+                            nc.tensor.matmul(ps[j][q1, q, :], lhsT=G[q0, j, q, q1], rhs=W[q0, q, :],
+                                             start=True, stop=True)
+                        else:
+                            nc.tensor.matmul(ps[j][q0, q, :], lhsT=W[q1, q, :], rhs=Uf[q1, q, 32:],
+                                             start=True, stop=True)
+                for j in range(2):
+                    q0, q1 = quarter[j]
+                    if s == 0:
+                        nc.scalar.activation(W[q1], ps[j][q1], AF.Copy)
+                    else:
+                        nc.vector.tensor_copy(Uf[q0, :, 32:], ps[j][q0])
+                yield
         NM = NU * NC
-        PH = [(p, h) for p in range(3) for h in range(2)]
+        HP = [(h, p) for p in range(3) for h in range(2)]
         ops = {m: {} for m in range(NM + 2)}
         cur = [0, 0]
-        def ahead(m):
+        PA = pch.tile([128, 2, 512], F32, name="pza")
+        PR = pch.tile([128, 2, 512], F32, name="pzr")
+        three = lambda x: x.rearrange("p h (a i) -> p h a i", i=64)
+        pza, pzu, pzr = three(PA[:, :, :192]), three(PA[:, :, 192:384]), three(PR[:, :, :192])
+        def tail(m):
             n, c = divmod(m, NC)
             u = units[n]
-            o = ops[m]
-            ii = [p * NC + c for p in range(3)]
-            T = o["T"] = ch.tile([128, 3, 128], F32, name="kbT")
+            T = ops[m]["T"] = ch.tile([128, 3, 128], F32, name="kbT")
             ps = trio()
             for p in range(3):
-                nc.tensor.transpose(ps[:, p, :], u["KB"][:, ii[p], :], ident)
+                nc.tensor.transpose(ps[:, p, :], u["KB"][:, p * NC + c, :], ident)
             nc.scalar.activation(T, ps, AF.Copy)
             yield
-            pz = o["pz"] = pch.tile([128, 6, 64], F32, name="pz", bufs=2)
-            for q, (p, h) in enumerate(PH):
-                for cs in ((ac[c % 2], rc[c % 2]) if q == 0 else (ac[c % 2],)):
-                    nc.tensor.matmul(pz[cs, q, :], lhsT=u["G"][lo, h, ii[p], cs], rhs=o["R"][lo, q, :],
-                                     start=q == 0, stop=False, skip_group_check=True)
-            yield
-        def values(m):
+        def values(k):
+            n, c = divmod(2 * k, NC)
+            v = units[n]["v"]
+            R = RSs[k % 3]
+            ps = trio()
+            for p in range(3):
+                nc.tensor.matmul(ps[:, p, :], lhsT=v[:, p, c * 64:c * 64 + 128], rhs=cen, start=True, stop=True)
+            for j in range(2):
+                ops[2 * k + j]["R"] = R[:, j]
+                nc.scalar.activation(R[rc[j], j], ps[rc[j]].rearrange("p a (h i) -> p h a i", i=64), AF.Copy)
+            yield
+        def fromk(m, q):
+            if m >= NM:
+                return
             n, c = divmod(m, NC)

=======

WHAT THE EXERCISE ASKS — The task calls for every line of the material to be reproduced precisely.

REPLY TO THE EXERCISE —
+                            nc.tensor.matmul(ps[j][q1, q, :], lhsT=G[q0, j, q, q1], rhs=W[q0, q, :],
+                                             start=True, stop=True)
+                        else:
+                            nc.tensor.matmul(ps[j][q0, q, :], lhsT=W[q1, q, :], rhs=Uf[q1, q, 32:],
+                                             start=True, stop=True)
+                for j in range(2):
+                    q0, q1 = quarter[j]
+                    if s == 0:
+                        nc.scalar.activation(W[q1], ps[j][q1], AF.Copy)
+                    else:
+                        nc.vector.tensor_copy(Uf[q0, :, 32:], ps[j][q0])
+                yield
         NM = NU * NC
-        PH = [(p, h) for p in range(3) for h in range(2)]
+        HP = [(h, p) for p in range(3) for h in range(2)]
         ops = {m: {} for m in range(NM + 2)}
         cur = [0, 0]
-        def ahead(m):
+        PA = pch.tile([128, 2, 512], F32, name="pza")
+        PR = pch.tile([128, 2, 512], F32, name="pzr")
+        three = lambda x: x.rearrange("p h (a i) -> p h a i", i=64)
+        pza, pzu, pzr = three(PA[:, :, :192]), three(PA[:, :, 192:384]), three(PR[:, :, :192])
+        def tail(m):
             n, c = divmod(m, NC)
             u = units[n]
-            o = ops[m]
-            ii = [p * NC + c for p in range(3)]
-            T = o["T"] = ch.tile([128, 3, 128], F32, name="kbT")
+            T = ops[m]["T"] = ch.tile([128, 3, 128], F32, name="kbT")
             ps = trio()
             for p in range(3):
-                nc.tensor.transpose(ps[:, p, :], u["KB"][:, ii[p], :], ident)
+                nc.tensor.transpose(ps[:, p, :], u["KB"][:, p * NC + c, :], ident)
             nc.scalar.activation(T, ps, AF.Copy)
             yield
-            pz = o["pz"] = pch.tile([128, 6, 64], F32, name="pz", bufs=2)
-            for q, (p, h) in enumerate(PH):
-                for cs in ((ac[c % 2], rc[c % 2]) if q == 0 else (ac[c % 2],)):
-                    nc.tensor.matmul(pz[cs, q, :], lhsT=u["G"][lo, h, ii[p], cs], rhs=o["R"][lo, q, :],
-                                     start=q == 0, stop=False, skip_group_check=True)
-            yield
-        def values(m):
+        def values(k):
+            n, c = divmod(2 * k, NC)
+            v = units[n]["v"]
+            R = RSs[k % 3]
+            ps = trio()
+            for p in range(3):
+                nc.tensor.matmul(ps[:, p, :], lhsT=v[:, p, c * 64:c * 64 + 128], rhs=cen, start=True, stop=True)
+            for j in range(2):
+                ops[2 * k + j]["R"] = R[:, j]
+                nc.scalar.activation(R[rc[j], j], ps[rc[j]].rearrange("p a (h i) -> p h a i", i=64), AF.Copy)
+            yield
+        def fromk(m, q):
+            if m >= NM:
+                return
             n, c = divmod(m, NC)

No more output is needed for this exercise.